[Records from a dataset]
——

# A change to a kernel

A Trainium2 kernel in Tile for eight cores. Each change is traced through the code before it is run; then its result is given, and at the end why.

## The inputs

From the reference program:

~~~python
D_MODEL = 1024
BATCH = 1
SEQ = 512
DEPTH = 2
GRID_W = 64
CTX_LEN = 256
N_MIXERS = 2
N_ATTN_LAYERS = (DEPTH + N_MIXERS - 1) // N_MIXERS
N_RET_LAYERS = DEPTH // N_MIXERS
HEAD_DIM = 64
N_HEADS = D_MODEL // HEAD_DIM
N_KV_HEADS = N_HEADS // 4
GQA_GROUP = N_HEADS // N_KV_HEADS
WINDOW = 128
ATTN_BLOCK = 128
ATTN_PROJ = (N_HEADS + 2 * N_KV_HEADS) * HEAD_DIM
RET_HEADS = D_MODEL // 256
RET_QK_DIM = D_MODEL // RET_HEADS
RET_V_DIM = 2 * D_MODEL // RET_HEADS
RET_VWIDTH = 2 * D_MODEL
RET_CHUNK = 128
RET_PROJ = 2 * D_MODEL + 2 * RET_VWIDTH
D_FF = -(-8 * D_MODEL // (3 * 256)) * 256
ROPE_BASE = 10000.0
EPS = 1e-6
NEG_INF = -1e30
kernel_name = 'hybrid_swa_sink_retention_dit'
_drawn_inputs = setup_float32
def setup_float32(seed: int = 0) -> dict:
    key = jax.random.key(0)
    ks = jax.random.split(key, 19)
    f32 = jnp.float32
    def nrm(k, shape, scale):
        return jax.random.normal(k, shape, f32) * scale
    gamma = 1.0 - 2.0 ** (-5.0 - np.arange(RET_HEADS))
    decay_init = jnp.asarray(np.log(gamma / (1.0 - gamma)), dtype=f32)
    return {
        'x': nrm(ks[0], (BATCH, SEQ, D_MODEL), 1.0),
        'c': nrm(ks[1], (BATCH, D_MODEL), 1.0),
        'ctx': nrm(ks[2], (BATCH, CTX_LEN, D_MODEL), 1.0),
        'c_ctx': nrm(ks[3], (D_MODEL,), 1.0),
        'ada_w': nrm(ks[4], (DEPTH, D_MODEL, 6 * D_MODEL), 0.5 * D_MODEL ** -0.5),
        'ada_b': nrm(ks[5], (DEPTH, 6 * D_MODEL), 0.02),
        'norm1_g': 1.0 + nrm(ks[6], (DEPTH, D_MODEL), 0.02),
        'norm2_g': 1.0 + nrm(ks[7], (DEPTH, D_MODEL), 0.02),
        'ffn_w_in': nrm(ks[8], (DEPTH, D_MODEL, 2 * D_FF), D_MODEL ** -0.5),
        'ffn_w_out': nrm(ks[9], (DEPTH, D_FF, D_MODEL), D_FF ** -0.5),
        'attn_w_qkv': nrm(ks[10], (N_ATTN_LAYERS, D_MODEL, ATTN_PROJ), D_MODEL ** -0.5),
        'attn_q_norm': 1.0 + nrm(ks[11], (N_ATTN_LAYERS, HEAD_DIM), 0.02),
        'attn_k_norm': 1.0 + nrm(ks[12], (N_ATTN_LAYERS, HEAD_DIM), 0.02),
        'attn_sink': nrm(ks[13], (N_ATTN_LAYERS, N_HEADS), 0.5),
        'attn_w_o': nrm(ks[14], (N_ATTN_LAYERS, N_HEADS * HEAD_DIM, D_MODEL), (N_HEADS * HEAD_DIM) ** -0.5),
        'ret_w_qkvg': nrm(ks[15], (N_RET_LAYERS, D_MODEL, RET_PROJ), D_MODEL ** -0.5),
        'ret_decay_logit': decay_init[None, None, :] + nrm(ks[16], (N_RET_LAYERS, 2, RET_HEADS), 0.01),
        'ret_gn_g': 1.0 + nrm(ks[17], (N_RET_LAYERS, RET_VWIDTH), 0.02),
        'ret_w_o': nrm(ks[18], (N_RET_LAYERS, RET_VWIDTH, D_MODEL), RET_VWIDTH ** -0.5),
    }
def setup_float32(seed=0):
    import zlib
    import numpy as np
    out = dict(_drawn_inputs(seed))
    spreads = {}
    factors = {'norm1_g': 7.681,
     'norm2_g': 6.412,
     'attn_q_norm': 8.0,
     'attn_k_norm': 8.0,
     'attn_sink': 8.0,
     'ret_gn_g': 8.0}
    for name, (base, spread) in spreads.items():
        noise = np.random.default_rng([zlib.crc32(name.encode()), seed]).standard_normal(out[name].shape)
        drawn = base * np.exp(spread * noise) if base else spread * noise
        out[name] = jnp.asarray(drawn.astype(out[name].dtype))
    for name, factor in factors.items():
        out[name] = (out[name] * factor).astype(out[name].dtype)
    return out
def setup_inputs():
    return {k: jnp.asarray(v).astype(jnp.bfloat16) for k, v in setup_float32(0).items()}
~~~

——

From the data above, show each line that contains "asarray".

Solution to this exercise ▸
    decay_init = jnp.asarray(np.log(gamma / (1.0 - gamma)), dtype=f32)
        out[name] = jnp.asarray(drawn.astype(out[name].dtype))
    return {k: jnp.asarray(v).astype(jnp.bfloat16) for k, v in setup_float32(0).items()}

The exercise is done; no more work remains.